Task objective: Beneath this sentence is a set of records; write each of them out exactly.

Records shown:
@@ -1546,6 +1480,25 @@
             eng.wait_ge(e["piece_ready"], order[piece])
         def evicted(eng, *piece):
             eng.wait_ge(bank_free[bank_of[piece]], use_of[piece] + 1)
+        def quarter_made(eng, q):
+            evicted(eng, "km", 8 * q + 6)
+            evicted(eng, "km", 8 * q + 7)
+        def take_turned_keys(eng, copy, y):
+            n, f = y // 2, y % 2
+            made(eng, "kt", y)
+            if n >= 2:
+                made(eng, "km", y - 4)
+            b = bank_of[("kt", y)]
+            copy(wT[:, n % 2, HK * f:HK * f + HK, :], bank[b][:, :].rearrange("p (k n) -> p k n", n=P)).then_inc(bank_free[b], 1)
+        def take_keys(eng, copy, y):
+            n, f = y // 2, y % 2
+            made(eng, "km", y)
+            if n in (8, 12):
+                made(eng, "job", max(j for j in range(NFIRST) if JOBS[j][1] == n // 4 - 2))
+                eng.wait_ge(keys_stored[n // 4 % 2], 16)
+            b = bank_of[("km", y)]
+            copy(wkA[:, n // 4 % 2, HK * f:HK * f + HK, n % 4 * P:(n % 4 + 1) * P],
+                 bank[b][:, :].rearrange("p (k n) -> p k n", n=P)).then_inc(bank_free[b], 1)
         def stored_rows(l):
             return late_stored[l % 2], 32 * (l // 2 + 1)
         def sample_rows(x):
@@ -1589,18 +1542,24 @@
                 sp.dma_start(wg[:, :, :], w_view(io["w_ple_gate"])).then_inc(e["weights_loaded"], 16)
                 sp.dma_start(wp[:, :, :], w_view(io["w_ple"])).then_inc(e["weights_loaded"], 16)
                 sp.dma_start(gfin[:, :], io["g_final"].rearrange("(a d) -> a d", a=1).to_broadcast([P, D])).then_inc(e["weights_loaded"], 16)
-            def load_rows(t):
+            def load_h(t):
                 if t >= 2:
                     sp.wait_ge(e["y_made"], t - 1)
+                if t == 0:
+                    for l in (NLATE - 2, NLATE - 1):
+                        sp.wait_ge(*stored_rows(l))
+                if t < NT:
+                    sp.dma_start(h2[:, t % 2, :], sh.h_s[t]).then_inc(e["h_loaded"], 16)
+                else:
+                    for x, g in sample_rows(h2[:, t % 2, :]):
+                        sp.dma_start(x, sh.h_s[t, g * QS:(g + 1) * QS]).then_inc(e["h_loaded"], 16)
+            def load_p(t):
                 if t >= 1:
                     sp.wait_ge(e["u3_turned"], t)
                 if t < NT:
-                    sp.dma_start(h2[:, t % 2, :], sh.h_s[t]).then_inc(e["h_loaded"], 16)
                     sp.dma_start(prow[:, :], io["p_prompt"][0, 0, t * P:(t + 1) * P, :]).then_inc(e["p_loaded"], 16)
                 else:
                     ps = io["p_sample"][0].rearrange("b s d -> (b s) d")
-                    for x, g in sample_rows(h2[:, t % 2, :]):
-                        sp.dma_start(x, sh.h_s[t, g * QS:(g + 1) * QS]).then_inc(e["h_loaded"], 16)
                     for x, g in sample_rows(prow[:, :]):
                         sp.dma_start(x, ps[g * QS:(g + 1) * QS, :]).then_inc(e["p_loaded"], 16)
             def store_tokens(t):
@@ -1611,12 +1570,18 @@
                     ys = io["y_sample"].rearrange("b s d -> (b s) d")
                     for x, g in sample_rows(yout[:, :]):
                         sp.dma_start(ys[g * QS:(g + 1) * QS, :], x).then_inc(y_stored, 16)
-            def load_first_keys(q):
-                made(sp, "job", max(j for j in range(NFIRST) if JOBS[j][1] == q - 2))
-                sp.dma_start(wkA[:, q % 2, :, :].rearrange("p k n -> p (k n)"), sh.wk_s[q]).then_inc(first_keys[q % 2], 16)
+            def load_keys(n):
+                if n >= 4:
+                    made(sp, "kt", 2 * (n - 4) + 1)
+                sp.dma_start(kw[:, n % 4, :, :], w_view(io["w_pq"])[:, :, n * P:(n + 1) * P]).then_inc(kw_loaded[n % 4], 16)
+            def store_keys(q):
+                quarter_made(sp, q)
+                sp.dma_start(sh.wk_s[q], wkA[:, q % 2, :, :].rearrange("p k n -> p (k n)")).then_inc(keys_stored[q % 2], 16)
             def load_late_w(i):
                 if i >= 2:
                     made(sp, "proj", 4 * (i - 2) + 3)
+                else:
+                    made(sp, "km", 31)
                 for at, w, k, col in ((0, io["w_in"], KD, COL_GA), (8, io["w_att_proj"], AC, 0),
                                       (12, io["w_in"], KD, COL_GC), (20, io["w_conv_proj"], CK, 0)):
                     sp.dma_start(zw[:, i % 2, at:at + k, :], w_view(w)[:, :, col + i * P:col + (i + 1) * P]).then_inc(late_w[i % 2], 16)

Reply to the task:
@@ -1546,6 +1480,25 @@
             eng.wait_ge(e["piece_ready"], order[piece])
         def evicted(eng, *piece):
             eng.wait_ge(bank_free[bank_of[piece]], use_of[piece] + 1)
+        def quarter_made(eng, q):
+            evicted(eng, "km", 8 * q + 6)
+            evicted(eng, "km", 8 * q + 7)
+        def take_turned_keys(eng, copy, y):
+            n, f = y // 2, y % 2
+            made(eng, "kt", y)
+            if n >= 2:
+                made(eng, "km", y - 4)
+            b = bank_of[("kt", y)]
+            copy(wT[:, n % 2, HK * f:HK * f + HK, :], bank[b][:, :].rearrange("p (k n) -> p k n", n=P)).then_inc(bank_free[b], 1)
+        def take_keys(eng, copy, y):
+            n, f = y // 2, y % 2
+            made(eng, "km", y)
+            if n in (8, 12):
+                made(eng, "job", max(j for j in range(NFIRST) if JOBS[j][1] == n // 4 - 2))
+                eng.wait_ge(keys_stored[n // 4 % 2], 16)
+            b = bank_of[("km", y)]
+            copy(wkA[:, n // 4 % 2, HK * f:HK * f + HK, n % 4 * P:(n % 4 + 1) * P],
+                 bank[b][:, :].rearrange("p (k n) -> p k n", n=P)).then_inc(bank_free[b], 1)
         def stored_rows(l):
             return late_stored[l % 2], 32 * (l // 2 + 1)
         def sample_rows(x):
@@ -1589,18 +1542,24 @@
                 sp.dma_start(wg[:, :, :], w_view(io["w_ple_gate"])).then_inc(e["weights_loaded"], 16)
                 sp.dma_start(wp[:, :, :], w_view(io["w_ple"])).then_inc(e["weights_loaded"], 16)
                 sp.dma_start(gfin[:, :], io["g_final"].rearrange("(a d) -> a d", a=1).to_broadcast([P, D])).then_inc(e["weights_loaded"], 16)
-            def load_rows(t):
+            def load_h(t):
                 if t >= 2:
                     sp.wait_ge(e["y_made"], t - 1)
+                if t == 0:
+                    for l in (NLATE - 2, NLATE - 1):
+                        sp.wait_ge(*stored_rows(l))
+                if t < NT:
+                    sp.dma_start(h2[:, t % 2, :], sh.h_s[t]).then_inc(e["h_loaded"], 16)
+                else:
+                    for x, g in sample_rows(h2[:, t % 2, :]):
+                        sp.dma_start(x, sh.h_s[t, g * QS:(g + 1) * QS]).then_inc(e["h_loaded"], 16)
+            def load_p(t):
                 if t >= 1:
                     sp.wait_ge(e["u3_turned"], t)
                 if t < NT:
-                    sp.dma_start(h2[:, t % 2, :], sh.h_s[t]).then_inc(e["h_loaded"], 16)
                     sp.dma_start(prow[:, :], io["p_prompt"][0, 0, t * P:(t + 1) * P, :]).then_inc(e["p_loaded"], 16)
                 else:
                     ps = io["p_sample"][0].rearrange("b s d -> (b s) d")
-                    for x, g in sample_rows(h2[:, t % 2, :]):
-                        sp.dma_start(x, sh.h_s[t, g * QS:(g + 1) * QS]).then_inc(e["h_loaded"], 16)
                     for x, g in sample_rows(prow[:, :]):
                         sp.dma_start(x, ps[g * QS:(g + 1) * QS, :]).then_inc(e["p_loaded"], 16)
             def store_tokens(t):
@@ -1611,12 +1570,18 @@
                     ys = io["y_sample"].rearrange("b s d -> (b s) d")
                     for x, g in sample_rows(yout[:, :]):
                         sp.dma_start(ys[g * QS:(g + 1) * QS, :], x).then_inc(y_stored, 16)
-            def load_first_keys(q):
-                made(sp, "job", max(j for j in range(NFIRST) if JOBS[j][1] == q - 2))
-                sp.dma_start(wkA[:, q % 2, :, :].rearrange("p k n -> p (k n)"), sh.wk_s[q]).then_inc(first_keys[q % 2], 16)
+            def load_keys(n):
+                if n >= 4:
+                    made(sp, "kt", 2 * (n - 4) + 1)
+                sp.dma_start(kw[:, n % 4, :, :], w_view(io["w_pq"])[:, :, n * P:(n + 1) * P]).then_inc(kw_loaded[n % 4], 16)
+            def store_keys(q):
+                quarter_made(sp, q)
+                sp.dma_start(sh.wk_s[q], wkA[:, q % 2, :, :].rearrange("p k n -> p (k n)")).then_inc(keys_stored[q % 2], 16)
             def load_late_w(i):
                 if i >= 2:
                     made(sp, "proj", 4 * (i - 2) + 3)
+                else:
+                    made(sp, "km", 31)
                 for at, w, k, col in ((0, io["w_in"], KD, COL_GA), (8, io["w_att_proj"], AC, 0),
                                       (12, io["w_in"], KD, COL_GC), (20, io["w_conv_proj"], CK, 0)):
                     sp.dma_start(zw[:, i % 2, at:at + k, :], w_view(w)[:, :, col + i * P:col + (i + 1) * P]).then_inc(late_w[i % 2], 16)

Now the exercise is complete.